About this task: Please count the lines in the data below that hold "last" and answer with the number by itself.

=== Source material ===

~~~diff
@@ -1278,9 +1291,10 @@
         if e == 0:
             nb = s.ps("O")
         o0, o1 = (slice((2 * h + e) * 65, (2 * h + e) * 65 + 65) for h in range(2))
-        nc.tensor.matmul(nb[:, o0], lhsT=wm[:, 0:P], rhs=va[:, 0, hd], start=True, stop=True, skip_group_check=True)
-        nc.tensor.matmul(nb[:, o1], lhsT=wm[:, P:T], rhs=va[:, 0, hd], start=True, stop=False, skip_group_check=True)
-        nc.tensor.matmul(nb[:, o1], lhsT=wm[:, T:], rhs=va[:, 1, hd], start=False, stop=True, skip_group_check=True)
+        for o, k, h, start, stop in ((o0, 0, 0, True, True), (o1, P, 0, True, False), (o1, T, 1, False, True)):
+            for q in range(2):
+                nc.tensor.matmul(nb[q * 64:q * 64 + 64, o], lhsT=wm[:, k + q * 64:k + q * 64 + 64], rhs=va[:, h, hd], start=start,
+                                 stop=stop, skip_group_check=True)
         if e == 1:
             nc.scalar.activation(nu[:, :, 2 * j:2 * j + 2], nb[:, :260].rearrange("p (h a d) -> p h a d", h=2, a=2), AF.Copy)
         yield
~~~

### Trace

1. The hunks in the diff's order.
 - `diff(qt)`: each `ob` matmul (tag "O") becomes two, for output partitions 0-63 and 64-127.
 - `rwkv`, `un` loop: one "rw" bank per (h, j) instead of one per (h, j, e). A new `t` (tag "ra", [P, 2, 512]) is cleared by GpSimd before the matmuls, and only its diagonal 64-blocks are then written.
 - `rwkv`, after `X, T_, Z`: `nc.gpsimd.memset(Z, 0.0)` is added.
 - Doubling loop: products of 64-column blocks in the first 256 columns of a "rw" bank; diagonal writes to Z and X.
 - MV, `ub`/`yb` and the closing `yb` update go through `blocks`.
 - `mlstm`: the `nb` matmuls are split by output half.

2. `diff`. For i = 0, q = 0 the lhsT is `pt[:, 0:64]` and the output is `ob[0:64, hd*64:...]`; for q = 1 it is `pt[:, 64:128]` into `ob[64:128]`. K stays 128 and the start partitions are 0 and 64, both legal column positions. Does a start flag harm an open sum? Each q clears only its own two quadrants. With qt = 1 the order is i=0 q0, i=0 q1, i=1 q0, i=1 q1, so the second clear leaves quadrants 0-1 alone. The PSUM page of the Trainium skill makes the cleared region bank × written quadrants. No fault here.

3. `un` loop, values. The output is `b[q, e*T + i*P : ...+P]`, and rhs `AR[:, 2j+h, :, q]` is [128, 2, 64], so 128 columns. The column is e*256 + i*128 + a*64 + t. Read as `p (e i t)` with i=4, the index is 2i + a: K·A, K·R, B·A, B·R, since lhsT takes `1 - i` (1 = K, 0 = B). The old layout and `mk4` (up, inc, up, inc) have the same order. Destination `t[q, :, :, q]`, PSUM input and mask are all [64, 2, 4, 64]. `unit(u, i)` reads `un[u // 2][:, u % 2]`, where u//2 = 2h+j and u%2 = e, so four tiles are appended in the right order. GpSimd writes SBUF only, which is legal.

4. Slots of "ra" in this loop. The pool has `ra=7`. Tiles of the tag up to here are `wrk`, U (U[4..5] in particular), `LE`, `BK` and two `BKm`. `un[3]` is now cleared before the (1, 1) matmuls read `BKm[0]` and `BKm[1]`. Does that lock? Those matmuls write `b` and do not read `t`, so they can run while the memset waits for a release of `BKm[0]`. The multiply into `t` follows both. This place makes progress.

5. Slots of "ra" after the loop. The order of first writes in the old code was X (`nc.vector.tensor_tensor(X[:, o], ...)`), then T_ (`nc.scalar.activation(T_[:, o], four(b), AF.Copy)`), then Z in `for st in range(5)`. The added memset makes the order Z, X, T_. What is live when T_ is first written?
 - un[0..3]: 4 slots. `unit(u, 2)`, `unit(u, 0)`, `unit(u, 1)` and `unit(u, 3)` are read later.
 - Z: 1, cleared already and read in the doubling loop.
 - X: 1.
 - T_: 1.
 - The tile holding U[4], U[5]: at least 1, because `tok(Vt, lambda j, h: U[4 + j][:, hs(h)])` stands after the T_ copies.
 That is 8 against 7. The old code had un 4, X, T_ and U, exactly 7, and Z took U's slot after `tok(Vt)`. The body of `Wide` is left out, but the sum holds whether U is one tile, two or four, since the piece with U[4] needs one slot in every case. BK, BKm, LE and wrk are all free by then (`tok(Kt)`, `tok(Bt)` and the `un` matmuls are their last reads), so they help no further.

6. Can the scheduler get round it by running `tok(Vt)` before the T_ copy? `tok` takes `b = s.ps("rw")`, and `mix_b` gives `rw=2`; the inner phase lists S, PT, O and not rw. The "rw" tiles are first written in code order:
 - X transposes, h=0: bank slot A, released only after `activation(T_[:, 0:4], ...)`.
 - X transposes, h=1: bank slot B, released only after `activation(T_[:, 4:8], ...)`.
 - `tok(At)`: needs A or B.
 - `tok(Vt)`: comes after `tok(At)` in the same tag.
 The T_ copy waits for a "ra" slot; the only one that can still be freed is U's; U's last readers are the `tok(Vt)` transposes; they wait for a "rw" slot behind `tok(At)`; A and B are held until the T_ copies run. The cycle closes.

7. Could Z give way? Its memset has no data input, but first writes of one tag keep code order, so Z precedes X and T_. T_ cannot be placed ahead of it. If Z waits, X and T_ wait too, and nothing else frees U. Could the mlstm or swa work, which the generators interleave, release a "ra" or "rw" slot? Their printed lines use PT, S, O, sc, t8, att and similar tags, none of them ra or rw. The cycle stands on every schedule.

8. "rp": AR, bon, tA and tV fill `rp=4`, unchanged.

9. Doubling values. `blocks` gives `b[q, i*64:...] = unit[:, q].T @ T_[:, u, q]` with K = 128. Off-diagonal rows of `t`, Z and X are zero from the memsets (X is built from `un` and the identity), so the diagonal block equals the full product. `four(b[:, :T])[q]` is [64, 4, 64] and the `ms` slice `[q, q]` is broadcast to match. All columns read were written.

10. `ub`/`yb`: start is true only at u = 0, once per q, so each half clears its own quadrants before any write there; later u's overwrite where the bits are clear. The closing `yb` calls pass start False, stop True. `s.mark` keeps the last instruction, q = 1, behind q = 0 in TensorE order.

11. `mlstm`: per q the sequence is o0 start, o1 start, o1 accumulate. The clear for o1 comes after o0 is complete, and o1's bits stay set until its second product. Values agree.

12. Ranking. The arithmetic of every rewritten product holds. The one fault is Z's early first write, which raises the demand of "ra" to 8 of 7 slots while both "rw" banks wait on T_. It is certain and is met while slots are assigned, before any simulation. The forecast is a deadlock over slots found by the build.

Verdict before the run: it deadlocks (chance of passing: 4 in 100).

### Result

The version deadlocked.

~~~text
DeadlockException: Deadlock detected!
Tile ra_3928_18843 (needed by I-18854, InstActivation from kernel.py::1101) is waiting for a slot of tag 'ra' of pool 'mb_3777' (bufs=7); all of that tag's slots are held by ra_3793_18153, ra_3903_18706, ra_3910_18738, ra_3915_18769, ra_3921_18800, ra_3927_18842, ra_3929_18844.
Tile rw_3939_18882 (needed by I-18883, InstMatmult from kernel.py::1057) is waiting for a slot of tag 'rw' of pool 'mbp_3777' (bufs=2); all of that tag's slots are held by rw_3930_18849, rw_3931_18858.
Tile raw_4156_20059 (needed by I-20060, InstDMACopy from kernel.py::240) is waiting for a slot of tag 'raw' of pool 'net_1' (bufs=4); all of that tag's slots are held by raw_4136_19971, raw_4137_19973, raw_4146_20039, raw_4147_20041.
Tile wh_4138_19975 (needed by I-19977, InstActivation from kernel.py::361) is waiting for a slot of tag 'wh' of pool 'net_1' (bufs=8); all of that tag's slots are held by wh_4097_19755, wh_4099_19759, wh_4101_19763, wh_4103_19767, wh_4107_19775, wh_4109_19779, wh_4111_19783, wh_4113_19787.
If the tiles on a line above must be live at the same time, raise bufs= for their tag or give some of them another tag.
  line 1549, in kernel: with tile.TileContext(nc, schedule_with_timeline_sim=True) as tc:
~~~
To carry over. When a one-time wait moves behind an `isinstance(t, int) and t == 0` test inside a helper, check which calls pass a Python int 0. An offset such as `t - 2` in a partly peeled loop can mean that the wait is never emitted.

===

Result of this task: 3